(Given entries begins)
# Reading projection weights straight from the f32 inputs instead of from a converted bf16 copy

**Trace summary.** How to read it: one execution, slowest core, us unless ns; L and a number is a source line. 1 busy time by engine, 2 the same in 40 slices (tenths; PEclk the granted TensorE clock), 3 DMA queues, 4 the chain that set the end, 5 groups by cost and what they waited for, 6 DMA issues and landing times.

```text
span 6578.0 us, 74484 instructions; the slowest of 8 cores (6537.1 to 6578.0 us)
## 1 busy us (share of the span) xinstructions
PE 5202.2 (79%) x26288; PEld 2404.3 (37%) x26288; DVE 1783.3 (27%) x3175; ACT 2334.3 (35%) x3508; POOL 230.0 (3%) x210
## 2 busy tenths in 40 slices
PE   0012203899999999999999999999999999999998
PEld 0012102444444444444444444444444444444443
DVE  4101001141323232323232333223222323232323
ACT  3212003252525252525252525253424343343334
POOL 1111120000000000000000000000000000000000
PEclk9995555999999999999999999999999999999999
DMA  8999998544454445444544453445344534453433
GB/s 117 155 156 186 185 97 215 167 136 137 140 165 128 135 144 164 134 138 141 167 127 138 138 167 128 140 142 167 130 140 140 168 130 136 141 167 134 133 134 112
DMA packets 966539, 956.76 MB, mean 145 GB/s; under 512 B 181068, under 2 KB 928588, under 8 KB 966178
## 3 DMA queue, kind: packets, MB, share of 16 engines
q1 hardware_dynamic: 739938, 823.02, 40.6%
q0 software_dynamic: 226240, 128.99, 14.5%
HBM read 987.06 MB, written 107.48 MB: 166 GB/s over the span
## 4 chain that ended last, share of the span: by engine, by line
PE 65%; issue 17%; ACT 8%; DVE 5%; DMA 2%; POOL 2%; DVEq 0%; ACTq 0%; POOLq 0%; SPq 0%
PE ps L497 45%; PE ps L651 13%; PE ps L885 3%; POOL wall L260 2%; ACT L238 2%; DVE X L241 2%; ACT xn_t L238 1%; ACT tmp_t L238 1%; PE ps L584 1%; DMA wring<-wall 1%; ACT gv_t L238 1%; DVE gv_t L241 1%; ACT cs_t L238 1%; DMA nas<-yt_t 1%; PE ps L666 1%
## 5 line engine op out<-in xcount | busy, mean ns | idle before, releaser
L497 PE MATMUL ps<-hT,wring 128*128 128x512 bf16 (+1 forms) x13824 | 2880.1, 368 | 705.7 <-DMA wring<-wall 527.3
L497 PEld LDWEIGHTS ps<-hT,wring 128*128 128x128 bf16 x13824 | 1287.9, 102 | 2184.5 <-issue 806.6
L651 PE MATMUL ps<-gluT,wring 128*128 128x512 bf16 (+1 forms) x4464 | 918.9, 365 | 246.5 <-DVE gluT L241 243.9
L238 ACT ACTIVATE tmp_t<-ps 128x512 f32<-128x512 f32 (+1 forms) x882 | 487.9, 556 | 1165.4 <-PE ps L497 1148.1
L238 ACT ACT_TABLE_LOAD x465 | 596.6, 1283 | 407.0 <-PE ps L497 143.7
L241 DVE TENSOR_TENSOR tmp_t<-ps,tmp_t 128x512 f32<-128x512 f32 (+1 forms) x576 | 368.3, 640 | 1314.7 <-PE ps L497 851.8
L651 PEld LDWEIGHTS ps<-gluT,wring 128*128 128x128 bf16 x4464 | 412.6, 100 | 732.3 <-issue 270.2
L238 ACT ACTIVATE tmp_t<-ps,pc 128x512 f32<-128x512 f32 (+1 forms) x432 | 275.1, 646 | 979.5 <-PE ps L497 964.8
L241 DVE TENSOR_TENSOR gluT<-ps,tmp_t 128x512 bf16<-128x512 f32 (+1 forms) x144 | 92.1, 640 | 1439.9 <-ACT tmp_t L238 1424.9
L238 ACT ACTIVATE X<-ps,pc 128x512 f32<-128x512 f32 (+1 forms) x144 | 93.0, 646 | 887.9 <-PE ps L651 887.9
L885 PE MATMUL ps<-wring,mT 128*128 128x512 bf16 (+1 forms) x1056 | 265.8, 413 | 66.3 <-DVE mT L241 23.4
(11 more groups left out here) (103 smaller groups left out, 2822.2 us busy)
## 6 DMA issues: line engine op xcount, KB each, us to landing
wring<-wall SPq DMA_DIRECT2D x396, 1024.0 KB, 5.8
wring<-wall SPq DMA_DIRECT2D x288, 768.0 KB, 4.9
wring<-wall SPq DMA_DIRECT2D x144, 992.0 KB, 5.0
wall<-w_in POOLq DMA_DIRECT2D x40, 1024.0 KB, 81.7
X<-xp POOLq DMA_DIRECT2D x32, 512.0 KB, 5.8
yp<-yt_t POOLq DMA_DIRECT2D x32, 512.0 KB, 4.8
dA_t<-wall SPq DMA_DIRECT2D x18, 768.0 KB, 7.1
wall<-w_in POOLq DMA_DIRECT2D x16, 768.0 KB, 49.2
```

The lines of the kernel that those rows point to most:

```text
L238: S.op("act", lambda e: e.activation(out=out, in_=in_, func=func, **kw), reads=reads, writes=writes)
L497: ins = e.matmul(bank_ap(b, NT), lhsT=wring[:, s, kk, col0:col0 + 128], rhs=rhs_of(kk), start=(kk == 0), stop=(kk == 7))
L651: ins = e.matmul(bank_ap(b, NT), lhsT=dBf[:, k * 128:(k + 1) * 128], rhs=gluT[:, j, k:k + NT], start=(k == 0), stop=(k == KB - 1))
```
(Given entries ends)
Please set down the full listing above, word for word.

**Answer to this problem:**
# Reading projection weights straight from the f32 inputs instead of from a converted bf16 copy

**Trace summary.** How to read it: one execution, slowest core, us unless ns; L and a number is a source line. 1 busy time by engine, 2 the same in 40 slices (tenths; PEclk the granted TensorE clock), 3 DMA queues, 4 the chain that set the end, 5 groups by cost and what they waited for, 6 DMA issues and landing times.

```text
span 6578.0 us, 74484 instructions; the slowest of 8 cores (6537.1 to 6578.0 us)
## 1 busy us (share of the span) xinstructions
PE 5202.2 (79%) x26288; PEld 2404.3 (37%) x26288; DVE 1783.3 (27%) x3175; ACT 2334.3 (35%) x3508; POOL 230.0 (3%) x210
## 2 busy tenths in 40 slices
PE   0012203899999999999999999999999999999998
PEld 0012102444444444444444444444444444444443
DVE  4101001141323232323232333223222323232323
ACT  3212003252525252525252525253424343343334
POOL 1111120000000000000000000000000000000000
PEclk9995555999999999999999999999999999999999
DMA  8999998544454445444544453445344534453433
GB/s 117 155 156 186 185 97 215 167 136 137 140 165 128 135 144 164 134 138 141 167 127 138 138 167 128 140 142 167 130 140 140 168 130 136 141 167 134 133 134 112
DMA packets 966539, 956.76 MB, mean 145 GB/s; under 512 B 181068, under 2 KB 928588, under 8 KB 966178
## 3 DMA queue, kind: packets, MB, share of 16 engines
q1 hardware_dynamic: 739938, 823.02, 40.6%
q0 software_dynamic: 226240, 128.99, 14.5%
HBM read 987.06 MB, written 107.48 MB: 166 GB/s over the span
## 4 chain that ended last, share of the span: by engine, by line
PE 65%; issue 17%; ACT 8%; DVE 5%; DMA 2%; POOL 2%; DVEq 0%; ACTq 0%; POOLq 0%; SPq 0%
PE ps L497 45%; PE ps L651 13%; PE ps L885 3%; POOL wall L260 2%; ACT L238 2%; DVE X L241 2%; ACT xn_t L238 1%; ACT tmp_t L238 1%; PE ps L584 1%; DMA wring<-wall 1%; ACT gv_t L238 1%; DVE gv_t L241 1%; ACT cs_t L238 1%; DMA nas<-yt_t 1%; PE ps L666 1%
## 5 line engine op out<-in xcount | busy, mean ns | idle before, releaser
L497 PE MATMUL ps<-hT,wring 128*128 128x512 bf16 (+1 forms) x13824 | 2880.1, 368 | 705.7 <-DMA wring<-wall 527.3
L497 PEld LDWEIGHTS ps<-hT,wring 128*128 128x128 bf16 x13824 | 1287.9, 102 | 2184.5 <-issue 806.6
L651 PE MATMUL ps<-gluT,wring 128*128 128x512 bf16 (+1 forms) x4464 | 918.9, 365 | 246.5 <-DVE gluT L241 243.9
L238 ACT ACTIVATE tmp_t<-ps 128x512 f32<-128x512 f32 (+1 forms) x882 | 487.9, 556 | 1165.4 <-PE ps L497 1148.1
L238 ACT ACT_TABLE_LOAD x465 | 596.6, 1283 | 407.0 <-PE ps L497 143.7
L241 DVE TENSOR_TENSOR tmp_t<-ps,tmp_t 128x512 f32<-128x512 f32 (+1 forms) x576 | 368.3, 640 | 1314.7 <-PE ps L497 851.8
L651 PEld LDWEIGHTS ps<-gluT,wring 128*128 128x128 bf16 x4464 | 412.6, 100 | 732.3 <-issue 270.2
L238 ACT ACTIVATE tmp_t<-ps,pc 128x512 f32<-128x512 f32 (+1 forms) x432 | 275.1, 646 | 979.5 <-PE ps L497 964.8
L241 DVE TENSOR_TENSOR gluT<-ps,tmp_t 128x512 bf16<-128x512 f32 (+1 forms) x144 | 92.1, 640 | 1439.9 <-ACT tmp_t L238 1424.9
L238 ACT ACTIVATE X<-ps,pc 128x512 f32<-128x512 f32 (+1 forms) x144 | 93.0, 646 | 887.9 <-PE ps L651 887.9
L885 PE MATMUL ps<-wring,mT 128*128 128x512 bf16 (+1 forms) x1056 | 265.8, 413 | 66.3 <-DVE mT L241 23.4
(11 more groups left out here) (103 smaller groups left out, 2822.2 us busy)
## 6 DMA issues: line engine op xcount, KB each, us to landing
wring<-wall SPq DMA_DIRECT2D x396, 1024.0 KB, 5.8
wring<-wall SPq DMA_DIRECT2D x288, 768.0 KB, 4.9
wring<-wall SPq DMA_DIRECT2D x144, 992.0 KB, 5.0
wall<-w_in POOLq DMA_DIRECT2D x40, 1024.0 KB, 81.7
X<-xp POOLq DMA_DIRECT2D x32, 512.0 KB, 5.8
yp<-yt_t POOLq DMA_DIRECT2D x32, 512.0 KB, 4.8
dA_t<-wall SPq DMA_DIRECT2D x18, 768.0 KB, 7.1
wall<-w_in POOLq DMA_DIRECT2D x16, 768.0 KB, 49.2
```

The lines of the kernel that those rows point to most:

```text
L238: S.op("act", lambda e: e.activation(out=out, in_=in_, func=func, **kw), reads=reads, writes=writes)
L497: ins = e.matmul(bank_ap(b, NT), lhsT=wring[:, s, kk, col0:col0 + 128], rhs=rhs_of(kk), start=(kk == 0), stop=(kk == 7))
L651: ins = e.matmul(bank_ap(b, NT), lhsT=dBf[:, k * 128:(k + 1) * 128], rhs=gluT[:, j, k:k + NT], start=(k == 0), stop=(k == KB - 1))
```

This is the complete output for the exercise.